### Assignment
What is needed is every line of the material that contains "version".

BEGIN Records for processing

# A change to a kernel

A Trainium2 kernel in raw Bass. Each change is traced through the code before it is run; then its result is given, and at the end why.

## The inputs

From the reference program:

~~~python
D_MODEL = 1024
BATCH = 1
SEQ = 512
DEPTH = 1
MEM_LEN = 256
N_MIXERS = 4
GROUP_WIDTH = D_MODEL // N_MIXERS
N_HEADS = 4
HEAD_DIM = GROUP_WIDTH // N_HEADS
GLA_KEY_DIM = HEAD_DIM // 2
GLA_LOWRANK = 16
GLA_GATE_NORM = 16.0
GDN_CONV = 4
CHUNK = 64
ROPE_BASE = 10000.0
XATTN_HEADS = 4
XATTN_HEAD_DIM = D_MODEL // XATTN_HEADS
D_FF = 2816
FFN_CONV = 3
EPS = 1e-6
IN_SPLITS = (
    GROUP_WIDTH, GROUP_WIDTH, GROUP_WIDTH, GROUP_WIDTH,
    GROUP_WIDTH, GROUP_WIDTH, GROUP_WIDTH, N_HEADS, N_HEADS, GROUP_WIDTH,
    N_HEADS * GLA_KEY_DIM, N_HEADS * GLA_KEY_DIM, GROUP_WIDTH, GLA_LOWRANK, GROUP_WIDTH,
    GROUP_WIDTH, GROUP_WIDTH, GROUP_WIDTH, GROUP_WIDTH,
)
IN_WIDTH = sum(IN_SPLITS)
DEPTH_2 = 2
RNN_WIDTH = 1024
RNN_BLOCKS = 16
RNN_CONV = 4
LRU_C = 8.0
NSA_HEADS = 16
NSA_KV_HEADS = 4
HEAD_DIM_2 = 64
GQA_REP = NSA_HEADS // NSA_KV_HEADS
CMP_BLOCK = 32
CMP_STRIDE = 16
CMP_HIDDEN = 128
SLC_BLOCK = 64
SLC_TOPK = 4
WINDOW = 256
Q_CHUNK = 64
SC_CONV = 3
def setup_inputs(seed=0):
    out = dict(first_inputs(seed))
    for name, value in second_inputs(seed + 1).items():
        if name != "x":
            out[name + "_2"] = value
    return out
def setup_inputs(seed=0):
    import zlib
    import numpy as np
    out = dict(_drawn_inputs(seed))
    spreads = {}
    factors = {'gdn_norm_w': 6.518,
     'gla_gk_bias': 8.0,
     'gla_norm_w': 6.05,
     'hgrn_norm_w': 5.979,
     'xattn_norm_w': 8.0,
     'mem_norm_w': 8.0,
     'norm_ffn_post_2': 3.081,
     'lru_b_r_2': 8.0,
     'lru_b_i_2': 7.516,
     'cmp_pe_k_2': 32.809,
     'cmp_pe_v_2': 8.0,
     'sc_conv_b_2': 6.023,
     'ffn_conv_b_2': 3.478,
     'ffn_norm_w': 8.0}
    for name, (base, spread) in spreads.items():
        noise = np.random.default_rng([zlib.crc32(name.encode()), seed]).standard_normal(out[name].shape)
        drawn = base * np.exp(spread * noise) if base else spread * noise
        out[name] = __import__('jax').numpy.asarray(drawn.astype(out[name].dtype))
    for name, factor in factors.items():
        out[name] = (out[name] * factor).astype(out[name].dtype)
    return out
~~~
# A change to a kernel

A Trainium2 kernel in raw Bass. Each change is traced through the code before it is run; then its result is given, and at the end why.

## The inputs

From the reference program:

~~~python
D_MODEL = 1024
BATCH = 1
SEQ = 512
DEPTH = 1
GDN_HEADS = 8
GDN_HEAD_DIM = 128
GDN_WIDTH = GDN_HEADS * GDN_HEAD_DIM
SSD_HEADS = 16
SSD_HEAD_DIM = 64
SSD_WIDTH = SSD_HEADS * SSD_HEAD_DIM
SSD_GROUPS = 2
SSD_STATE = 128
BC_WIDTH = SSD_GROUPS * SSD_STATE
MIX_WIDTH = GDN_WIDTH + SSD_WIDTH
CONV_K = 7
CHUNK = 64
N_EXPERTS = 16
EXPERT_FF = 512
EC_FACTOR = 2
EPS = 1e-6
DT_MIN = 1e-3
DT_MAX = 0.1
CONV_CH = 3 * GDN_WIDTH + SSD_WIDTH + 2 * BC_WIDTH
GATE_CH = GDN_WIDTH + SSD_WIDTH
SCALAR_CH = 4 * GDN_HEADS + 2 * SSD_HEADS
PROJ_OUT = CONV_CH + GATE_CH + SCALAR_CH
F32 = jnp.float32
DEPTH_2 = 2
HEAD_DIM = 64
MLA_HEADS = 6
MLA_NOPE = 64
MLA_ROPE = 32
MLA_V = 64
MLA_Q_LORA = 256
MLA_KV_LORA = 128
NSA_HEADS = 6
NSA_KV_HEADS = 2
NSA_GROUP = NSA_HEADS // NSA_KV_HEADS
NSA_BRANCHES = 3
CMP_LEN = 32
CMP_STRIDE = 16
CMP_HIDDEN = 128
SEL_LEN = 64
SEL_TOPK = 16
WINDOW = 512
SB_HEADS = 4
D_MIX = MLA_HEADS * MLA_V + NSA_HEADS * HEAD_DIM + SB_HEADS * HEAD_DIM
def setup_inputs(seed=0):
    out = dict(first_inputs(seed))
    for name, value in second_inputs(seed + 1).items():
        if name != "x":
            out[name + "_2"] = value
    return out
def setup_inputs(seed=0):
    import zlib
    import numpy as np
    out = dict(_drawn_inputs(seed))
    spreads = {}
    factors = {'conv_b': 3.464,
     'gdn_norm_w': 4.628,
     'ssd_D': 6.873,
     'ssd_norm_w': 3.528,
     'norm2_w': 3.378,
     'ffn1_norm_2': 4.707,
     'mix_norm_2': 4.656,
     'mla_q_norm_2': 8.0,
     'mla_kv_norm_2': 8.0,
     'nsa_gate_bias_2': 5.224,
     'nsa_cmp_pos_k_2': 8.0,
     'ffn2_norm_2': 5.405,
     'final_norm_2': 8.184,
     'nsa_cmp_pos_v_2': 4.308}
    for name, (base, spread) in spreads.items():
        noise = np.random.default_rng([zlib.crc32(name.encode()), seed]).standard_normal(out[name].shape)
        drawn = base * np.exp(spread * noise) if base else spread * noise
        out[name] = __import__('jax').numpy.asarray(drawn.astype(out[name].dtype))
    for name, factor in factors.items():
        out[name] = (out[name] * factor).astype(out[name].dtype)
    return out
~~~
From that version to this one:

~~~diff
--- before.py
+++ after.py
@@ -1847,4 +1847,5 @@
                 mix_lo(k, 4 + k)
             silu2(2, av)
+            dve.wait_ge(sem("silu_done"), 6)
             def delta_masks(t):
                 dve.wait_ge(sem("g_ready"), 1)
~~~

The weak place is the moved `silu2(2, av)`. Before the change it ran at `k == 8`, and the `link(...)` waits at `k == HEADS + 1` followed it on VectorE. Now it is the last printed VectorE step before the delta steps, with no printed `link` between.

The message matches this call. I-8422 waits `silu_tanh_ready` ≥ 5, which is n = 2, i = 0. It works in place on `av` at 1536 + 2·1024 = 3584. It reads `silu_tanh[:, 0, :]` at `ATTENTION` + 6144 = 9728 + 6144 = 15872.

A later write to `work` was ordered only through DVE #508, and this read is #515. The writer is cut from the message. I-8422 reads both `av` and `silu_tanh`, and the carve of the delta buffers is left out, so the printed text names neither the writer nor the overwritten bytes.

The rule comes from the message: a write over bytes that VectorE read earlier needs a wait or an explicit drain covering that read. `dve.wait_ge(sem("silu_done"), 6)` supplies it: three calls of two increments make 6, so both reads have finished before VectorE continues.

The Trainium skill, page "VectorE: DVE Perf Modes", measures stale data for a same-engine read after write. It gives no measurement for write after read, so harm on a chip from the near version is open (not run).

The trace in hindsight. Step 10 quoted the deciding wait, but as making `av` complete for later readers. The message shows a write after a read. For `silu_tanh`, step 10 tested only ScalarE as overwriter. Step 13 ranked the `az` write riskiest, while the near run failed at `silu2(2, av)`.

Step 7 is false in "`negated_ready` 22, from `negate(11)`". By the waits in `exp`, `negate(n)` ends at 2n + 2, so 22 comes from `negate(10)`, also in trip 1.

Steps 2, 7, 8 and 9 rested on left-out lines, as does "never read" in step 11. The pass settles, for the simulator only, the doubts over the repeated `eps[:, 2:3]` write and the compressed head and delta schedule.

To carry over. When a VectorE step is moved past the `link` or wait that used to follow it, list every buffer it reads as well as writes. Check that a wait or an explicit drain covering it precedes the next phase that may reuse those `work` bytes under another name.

END Records for processing

### Written solution
From that version to this one:
The Trainium skill, page "VectorE: DVE Perf Modes", measures stale data for a same-engine read after write. It gives no measurement for write after read, so harm on a chip from the near version is open (not run).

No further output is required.